Stored items:

○ ○ ○ ○ ○ ○ ○

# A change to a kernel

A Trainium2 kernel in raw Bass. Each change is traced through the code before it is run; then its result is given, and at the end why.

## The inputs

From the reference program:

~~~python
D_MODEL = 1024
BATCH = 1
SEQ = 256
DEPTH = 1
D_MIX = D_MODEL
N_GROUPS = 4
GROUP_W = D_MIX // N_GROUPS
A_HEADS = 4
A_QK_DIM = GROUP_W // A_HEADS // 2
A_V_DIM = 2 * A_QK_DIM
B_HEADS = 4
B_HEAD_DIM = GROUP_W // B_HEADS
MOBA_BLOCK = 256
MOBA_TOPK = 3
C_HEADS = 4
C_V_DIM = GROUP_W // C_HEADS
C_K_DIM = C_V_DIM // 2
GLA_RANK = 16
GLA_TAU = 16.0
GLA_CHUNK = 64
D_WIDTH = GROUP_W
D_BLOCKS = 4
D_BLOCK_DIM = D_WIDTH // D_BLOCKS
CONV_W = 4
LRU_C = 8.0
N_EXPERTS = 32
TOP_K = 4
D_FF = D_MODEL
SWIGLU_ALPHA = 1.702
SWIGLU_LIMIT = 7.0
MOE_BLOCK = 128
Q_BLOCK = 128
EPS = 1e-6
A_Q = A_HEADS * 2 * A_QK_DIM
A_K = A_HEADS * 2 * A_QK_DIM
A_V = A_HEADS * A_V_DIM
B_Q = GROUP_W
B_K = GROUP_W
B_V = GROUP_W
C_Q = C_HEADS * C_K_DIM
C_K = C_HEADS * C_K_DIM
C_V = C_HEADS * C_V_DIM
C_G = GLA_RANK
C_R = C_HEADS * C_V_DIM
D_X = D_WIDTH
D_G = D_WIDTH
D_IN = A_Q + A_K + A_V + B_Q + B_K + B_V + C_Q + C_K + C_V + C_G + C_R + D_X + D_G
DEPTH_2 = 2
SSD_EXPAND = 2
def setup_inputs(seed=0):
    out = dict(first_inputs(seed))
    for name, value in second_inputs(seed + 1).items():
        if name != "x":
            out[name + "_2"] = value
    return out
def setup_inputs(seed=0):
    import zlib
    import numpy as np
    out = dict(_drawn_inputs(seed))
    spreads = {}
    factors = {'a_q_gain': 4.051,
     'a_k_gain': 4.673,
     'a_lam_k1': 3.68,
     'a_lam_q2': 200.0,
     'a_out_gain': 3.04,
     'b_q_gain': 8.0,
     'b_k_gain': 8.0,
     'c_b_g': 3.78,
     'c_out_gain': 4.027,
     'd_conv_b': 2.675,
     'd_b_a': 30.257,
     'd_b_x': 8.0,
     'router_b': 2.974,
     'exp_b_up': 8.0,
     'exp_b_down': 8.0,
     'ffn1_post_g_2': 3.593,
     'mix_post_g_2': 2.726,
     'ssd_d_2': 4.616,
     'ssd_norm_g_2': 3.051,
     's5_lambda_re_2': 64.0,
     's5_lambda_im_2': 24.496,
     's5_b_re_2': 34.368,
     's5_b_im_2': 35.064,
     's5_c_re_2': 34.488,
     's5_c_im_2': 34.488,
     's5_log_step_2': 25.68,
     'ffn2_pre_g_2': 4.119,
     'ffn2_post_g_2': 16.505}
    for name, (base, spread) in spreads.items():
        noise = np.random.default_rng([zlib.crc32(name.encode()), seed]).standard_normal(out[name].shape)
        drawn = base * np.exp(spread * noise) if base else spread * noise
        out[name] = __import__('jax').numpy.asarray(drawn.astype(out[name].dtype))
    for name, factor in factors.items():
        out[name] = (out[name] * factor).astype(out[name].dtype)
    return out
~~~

○ ○ ○ ○ ○ ○ ○

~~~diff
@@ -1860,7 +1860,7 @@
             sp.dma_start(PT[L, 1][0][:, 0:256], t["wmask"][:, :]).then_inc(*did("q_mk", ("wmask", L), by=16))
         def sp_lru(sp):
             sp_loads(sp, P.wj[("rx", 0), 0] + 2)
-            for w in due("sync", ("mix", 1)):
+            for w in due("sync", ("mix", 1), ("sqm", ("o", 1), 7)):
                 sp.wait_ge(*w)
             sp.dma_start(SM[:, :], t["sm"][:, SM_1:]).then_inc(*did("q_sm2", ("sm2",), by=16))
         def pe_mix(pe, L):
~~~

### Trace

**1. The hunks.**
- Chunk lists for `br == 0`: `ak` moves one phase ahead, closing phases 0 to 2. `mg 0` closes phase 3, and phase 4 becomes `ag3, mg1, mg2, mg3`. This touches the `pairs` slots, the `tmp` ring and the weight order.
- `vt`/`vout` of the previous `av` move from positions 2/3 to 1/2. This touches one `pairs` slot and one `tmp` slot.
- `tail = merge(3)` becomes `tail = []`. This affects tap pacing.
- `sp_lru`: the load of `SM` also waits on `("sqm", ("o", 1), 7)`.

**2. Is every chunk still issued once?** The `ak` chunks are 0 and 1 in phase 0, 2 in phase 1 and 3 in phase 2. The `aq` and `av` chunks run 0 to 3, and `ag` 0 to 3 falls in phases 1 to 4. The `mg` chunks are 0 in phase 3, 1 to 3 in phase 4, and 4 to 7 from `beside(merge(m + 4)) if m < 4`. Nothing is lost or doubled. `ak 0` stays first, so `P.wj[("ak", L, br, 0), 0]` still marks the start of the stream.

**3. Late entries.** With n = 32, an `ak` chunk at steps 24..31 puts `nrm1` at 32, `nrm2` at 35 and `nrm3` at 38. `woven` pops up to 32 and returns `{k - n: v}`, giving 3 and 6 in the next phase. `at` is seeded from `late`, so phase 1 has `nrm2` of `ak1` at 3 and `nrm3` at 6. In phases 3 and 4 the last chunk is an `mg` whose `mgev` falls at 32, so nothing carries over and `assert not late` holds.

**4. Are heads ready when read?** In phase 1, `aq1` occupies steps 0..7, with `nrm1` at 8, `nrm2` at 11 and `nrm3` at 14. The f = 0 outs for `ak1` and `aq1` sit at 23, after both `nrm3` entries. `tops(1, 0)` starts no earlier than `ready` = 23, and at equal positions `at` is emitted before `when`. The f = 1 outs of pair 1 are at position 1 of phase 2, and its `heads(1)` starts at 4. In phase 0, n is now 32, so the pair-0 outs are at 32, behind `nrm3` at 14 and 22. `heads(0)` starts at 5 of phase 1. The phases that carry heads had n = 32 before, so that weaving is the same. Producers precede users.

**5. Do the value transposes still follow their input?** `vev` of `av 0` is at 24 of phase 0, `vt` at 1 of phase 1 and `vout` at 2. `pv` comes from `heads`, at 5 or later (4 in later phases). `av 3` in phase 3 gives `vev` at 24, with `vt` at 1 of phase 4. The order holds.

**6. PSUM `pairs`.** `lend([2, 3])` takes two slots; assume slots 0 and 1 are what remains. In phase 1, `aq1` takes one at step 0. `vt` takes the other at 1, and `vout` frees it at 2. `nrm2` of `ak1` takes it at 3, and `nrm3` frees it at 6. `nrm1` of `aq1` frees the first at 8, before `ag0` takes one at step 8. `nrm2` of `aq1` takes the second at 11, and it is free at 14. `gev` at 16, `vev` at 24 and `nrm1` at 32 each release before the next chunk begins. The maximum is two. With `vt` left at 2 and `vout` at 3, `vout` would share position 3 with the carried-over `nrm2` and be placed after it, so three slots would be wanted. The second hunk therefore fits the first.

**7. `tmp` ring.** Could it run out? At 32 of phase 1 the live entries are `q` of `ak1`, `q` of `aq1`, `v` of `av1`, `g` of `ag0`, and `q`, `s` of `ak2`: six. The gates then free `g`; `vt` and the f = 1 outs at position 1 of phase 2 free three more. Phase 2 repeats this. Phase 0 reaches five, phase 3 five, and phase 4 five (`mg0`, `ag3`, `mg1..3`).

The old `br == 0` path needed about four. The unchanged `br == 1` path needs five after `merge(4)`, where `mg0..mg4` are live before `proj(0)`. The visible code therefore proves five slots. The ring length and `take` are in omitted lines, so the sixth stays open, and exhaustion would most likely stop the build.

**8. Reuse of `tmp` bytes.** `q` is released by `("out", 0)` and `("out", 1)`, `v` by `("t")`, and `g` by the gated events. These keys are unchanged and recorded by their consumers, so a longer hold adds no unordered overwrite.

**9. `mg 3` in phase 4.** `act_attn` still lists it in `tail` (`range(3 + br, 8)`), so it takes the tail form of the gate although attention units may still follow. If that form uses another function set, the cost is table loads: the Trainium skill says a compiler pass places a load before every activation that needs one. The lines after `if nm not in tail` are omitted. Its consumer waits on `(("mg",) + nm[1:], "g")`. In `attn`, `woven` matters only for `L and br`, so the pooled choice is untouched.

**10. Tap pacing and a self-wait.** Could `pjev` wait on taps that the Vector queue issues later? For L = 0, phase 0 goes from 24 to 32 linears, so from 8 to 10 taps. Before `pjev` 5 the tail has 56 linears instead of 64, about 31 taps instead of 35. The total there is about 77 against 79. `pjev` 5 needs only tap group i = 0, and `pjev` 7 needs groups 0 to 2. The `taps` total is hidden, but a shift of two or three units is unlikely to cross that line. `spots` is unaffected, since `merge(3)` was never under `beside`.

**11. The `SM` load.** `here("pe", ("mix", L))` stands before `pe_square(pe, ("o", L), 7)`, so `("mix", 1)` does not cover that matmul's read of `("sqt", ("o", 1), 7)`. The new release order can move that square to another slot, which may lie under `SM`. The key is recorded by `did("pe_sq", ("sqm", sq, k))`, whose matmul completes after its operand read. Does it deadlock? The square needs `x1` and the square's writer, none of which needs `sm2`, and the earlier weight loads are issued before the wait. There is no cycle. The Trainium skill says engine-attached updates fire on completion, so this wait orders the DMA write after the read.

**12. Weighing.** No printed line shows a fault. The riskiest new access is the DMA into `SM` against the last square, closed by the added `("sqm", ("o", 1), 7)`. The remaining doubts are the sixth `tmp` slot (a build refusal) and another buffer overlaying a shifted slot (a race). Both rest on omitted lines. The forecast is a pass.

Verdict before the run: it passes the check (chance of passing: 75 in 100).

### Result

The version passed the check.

○ ○ ○ ○ ○ ○ ○

For this exercise, output exactly the lines above from the line with "after the read." to the line with "The version passed the check.", counting both, and leave out the rest.

**11. The `SM` load.** `here("pe", ("mix", L))` stands before `pe_square(pe, ("o", L), 7)`, so `("mix", 1)` does not cover that matmul's read of `("sqt", ("o", 1), 7)`. The new release order can move that square to another slot, which may lie under `SM`. The key is recorded by `did("pe_sq", ("sqm", sq, k))`, whose matmul completes after its operand read. Does it deadlock? The square needs `x1` and the square's writer, none of which needs `sm2`, and the earlier weight loads are issued before the wait. There is no cycle. The Trainium skill says engine-attached updates fire on completion, so this wait orders the DMA write after the read.

**12. Weighing.** No printed line shows a fault. The riskiest new access is the DMA into `SM` against the last square, closed by the added `("sqm", ("o", 1), 7)`. The remaining doubts are the sixth `tmp` slot (a build refusal) and another buffer overlaying a shifted slot (a race). Both rest on omitted lines. The forecast is a pass.

Verdict before the run: it passes the check (chance of passing: 75 in 100).

### Result

The version passed the check.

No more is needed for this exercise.